- _REQUIRED ACTION_
Every record that follows should appear again in your answer, exactly the same.

- _MATERIAL SUPPLIED_
..............................
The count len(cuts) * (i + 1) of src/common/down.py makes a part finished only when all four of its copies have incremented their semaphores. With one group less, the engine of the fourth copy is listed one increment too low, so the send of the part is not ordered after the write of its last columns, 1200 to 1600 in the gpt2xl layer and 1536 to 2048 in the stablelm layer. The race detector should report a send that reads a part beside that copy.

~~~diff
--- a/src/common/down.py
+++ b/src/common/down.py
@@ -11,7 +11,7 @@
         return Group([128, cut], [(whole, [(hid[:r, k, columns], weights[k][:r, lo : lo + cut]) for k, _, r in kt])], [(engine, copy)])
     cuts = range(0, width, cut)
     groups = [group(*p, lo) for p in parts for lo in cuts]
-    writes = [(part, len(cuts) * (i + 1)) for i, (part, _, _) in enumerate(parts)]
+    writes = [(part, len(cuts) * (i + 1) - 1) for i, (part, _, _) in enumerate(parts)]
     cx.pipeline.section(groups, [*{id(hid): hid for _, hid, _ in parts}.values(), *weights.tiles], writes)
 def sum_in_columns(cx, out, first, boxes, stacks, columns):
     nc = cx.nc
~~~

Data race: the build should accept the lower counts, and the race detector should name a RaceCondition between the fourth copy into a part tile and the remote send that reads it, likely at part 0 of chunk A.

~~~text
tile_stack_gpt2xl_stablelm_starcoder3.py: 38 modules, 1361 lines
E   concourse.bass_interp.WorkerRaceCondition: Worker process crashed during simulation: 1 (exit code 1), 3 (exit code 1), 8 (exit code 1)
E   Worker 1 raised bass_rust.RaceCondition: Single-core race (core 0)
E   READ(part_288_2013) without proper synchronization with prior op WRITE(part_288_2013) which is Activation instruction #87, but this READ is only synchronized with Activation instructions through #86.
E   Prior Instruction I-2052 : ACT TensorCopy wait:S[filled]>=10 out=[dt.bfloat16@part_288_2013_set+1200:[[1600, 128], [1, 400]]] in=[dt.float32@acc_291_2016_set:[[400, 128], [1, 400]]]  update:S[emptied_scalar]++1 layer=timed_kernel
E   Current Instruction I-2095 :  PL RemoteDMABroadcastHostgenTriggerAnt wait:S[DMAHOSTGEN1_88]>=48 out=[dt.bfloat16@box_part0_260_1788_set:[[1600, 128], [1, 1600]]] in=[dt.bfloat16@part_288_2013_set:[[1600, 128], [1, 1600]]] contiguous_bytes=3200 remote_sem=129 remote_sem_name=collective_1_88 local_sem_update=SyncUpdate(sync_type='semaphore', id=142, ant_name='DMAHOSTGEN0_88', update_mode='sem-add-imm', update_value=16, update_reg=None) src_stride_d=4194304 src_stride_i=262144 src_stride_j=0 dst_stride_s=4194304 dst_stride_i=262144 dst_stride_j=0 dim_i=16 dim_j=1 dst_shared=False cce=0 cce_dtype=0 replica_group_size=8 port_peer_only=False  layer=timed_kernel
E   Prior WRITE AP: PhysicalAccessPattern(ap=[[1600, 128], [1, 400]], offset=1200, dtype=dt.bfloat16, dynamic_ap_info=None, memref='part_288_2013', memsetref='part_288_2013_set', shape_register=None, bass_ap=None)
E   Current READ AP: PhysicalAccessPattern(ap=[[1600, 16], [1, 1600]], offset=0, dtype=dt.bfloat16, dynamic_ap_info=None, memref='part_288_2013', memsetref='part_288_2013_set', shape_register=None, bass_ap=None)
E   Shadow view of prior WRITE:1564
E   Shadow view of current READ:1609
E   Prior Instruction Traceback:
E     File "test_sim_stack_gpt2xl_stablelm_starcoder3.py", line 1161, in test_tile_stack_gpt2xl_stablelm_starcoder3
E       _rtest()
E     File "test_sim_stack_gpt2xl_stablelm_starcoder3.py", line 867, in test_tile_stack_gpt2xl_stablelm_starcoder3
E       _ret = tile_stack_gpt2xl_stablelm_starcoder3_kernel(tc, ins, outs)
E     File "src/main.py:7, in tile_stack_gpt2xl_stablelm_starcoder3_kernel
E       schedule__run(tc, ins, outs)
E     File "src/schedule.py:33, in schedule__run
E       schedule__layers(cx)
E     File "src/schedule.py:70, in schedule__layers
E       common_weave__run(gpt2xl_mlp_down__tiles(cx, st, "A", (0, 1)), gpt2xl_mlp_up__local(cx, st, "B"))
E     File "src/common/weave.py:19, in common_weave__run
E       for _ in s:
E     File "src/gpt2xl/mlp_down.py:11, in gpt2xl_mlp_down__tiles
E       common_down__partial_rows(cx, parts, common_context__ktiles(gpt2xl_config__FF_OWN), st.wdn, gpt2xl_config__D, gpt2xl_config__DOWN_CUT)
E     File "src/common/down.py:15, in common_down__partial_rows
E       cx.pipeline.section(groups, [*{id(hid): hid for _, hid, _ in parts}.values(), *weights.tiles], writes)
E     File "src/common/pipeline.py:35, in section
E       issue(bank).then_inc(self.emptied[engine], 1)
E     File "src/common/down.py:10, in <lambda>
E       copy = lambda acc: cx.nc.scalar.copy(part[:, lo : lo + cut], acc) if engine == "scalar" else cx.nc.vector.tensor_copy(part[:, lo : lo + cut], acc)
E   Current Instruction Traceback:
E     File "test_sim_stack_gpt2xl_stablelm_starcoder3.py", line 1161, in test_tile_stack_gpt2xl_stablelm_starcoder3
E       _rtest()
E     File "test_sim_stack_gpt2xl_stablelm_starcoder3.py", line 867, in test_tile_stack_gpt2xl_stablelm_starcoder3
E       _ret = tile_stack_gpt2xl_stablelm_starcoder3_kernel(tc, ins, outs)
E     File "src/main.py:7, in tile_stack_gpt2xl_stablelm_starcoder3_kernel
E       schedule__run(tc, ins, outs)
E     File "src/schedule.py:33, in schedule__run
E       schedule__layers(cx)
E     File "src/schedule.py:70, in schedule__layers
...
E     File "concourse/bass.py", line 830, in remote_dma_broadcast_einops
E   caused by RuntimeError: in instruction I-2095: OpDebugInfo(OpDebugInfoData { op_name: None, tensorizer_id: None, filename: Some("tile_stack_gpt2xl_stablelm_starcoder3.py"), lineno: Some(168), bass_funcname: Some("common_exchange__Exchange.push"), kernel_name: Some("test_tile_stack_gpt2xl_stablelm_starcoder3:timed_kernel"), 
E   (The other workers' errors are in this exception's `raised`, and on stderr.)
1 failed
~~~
..............................
- _ANSWER TO THIS EXERCISE_
The count len(cuts) * (i + 1) of src/common/down.py makes a part finished only when all four of its copies have incremented their semaphores. With one group less, the engine of the fourth copy is listed one increment too low, so the send of the part is not ordered after the write of its last columns, 1200 to 1600 in the gpt2xl layer and 1536 to 2048 in the stablelm layer. The race detector should report a send that reads a part beside that copy.

~~~diff
--- a/src/common/down.py
+++ b/src/common/down.py
@@ -11,7 +11,7 @@
         return Group([128, cut], [(whole, [(hid[:r, k, columns], weights[k][:r, lo : lo + cut]) for k, _, r in kt])], [(engine, copy)])
     cuts = range(0, width, cut)
     groups = [group(*p, lo) for p in parts for lo in cuts]
-    writes = [(part, len(cuts) * (i + 1)) for i, (part, _, _) in enumerate(parts)]
+    writes = [(part, len(cuts) * (i + 1) - 1) for i, (part, _, _) in enumerate(parts)]
     cx.pipeline.section(groups, [*{id(hid): hid for _, hid, _ in parts}.values(), *weights.tiles], writes)
 def sum_in_columns(cx, out, first, boxes, stacks, columns):
     nc = cx.nc
~~~

Data race: the build should accept the lower counts, and the race detector should name a RaceCondition between the fourth copy into a part tile and the remote send that reads it, likely at part 0 of chunk A.

~~~text
tile_stack_gpt2xl_stablelm_starcoder3.py: 38 modules, 1361 lines
E   concourse.bass_interp.WorkerRaceCondition: Worker process crashed during simulation: 1 (exit code 1), 3 (exit code 1), 8 (exit code 1)
E   Worker 1 raised bass_rust.RaceCondition: Single-core race (core 0)
E   READ(part_288_2013) without proper synchronization with prior op WRITE(part_288_2013) which is Activation instruction #87, but this READ is only synchronized with Activation instructions through #86.
E   Prior Instruction I-2052 : ACT TensorCopy wait:S[filled]>=10 out=[dt.bfloat16@part_288_2013_set+1200:[[1600, 128], [1, 400]]] in=[dt.float32@acc_291_2016_set:[[400, 128], [1, 400]]]  update:S[emptied_scalar]++1 layer=timed_kernel
E   Current Instruction I-2095 :  PL RemoteDMABroadcastHostgenTriggerAnt wait:S[DMAHOSTGEN1_88]>=48 out=[dt.bfloat16@box_part0_260_1788_set:[[1600, 128], [1, 1600]]] in=[dt.bfloat16@part_288_2013_set:[[1600, 128], [1, 1600]]] contiguous_bytes=3200 remote_sem=129 remote_sem_name=collective_1_88 local_sem_update=SyncUpdate(sync_type='semaphore', id=142, ant_name='DMAHOSTGEN0_88', update_mode='sem-add-imm', update_value=16, update_reg=None) src_stride_d=4194304 src_stride_i=262144 src_stride_j=0 dst_stride_s=4194304 dst_stride_i=262144 dst_stride_j=0 dim_i=16 dim_j=1 dst_shared=False cce=0 cce_dtype=0 replica_group_size=8 port_peer_only=False  layer=timed_kernel
E   Prior WRITE AP: PhysicalAccessPattern(ap=[[1600, 128], [1, 400]], offset=1200, dtype=dt.bfloat16, dynamic_ap_info=None, memref='part_288_2013', memsetref='part_288_2013_set', shape_register=None, bass_ap=None)
E   Current READ AP: PhysicalAccessPattern(ap=[[1600, 16], [1, 1600]], offset=0, dtype=dt.bfloat16, dynamic_ap_info=None, memref='part_288_2013', memsetref='part_288_2013_set', shape_register=None, bass_ap=None)
E   Shadow view of prior WRITE:1564
E   Shadow view of current READ:1609
E   Prior Instruction Traceback:
E     File "test_sim_stack_gpt2xl_stablelm_starcoder3.py", line 1161, in test_tile_stack_gpt2xl_stablelm_starcoder3
E       _rtest()
E     File "test_sim_stack_gpt2xl_stablelm_starcoder3.py", line 867, in test_tile_stack_gpt2xl_stablelm_starcoder3
E       _ret = tile_stack_gpt2xl_stablelm_starcoder3_kernel(tc, ins, outs)
E     File "src/main.py:7, in tile_stack_gpt2xl_stablelm_starcoder3_kernel
E       schedule__run(tc, ins, outs)
E     File "src/schedule.py:33, in schedule__run
E       schedule__layers(cx)
E     File "src/schedule.py:70, in schedule__layers
E       common_weave__run(gpt2xl_mlp_down__tiles(cx, st, "A", (0, 1)), gpt2xl_mlp_up__local(cx, st, "B"))
E     File "src/common/weave.py:19, in common_weave__run
E       for _ in s:
E     File "src/gpt2xl/mlp_down.py:11, in gpt2xl_mlp_down__tiles
E       common_down__partial_rows(cx, parts, common_context__ktiles(gpt2xl_config__FF_OWN), st.wdn, gpt2xl_config__D, gpt2xl_config__DOWN_CUT)
E     File "src/common/down.py:15, in common_down__partial_rows
E       cx.pipeline.section(groups, [*{id(hid): hid for _, hid, _ in parts}.values(), *weights.tiles], writes)
E     File "src/common/pipeline.py:35, in section
E       issue(bank).then_inc(self.emptied[engine], 1)
E     File "src/common/down.py:10, in <lambda>
E       copy = lambda acc: cx.nc.scalar.copy(part[:, lo : lo + cut], acc) if engine == "scalar" else cx.nc.vector.tensor_copy(part[:, lo : lo + cut], acc)
E   Current Instruction Traceback:
E     File "test_sim_stack_gpt2xl_stablelm_starcoder3.py", line 1161, in test_tile_stack_gpt2xl_stablelm_starcoder3
E       _rtest()
E     File "test_sim_stack_gpt2xl_stablelm_starcoder3.py", line 867, in test_tile_stack_gpt2xl_stablelm_starcoder3
E       _ret = tile_stack_gpt2xl_stablelm_starcoder3_kernel(tc, ins, outs)
E     File "src/main.py:7, in tile_stack_gpt2xl_stablelm_starcoder3_kernel
E       schedule__run(tc, ins, outs)
E     File "src/schedule.py:33, in schedule__run
E       schedule__layers(cx)
E     File "src/schedule.py:70, in schedule__layers
...
E     File "concourse/bass.py", line 830, in remote_dma_broadcast_einops
E   caused by RuntimeError: in instruction I-2095: OpDebugInfo(OpDebugInfoData { op_name: None, tensorizer_id: None, filename: Some("tile_stack_gpt2xl_stablelm_starcoder3.py"), lineno: Some(168), bass_funcname: Some("common_exchange__Exchange.push"), kernel_name: Some("test_tile_stack_gpt2xl_stablelm_starcoder3:timed_kernel"), 
E   (The other workers' errors are in this exception's `raised`, and on stderr.)
1 failed
~~~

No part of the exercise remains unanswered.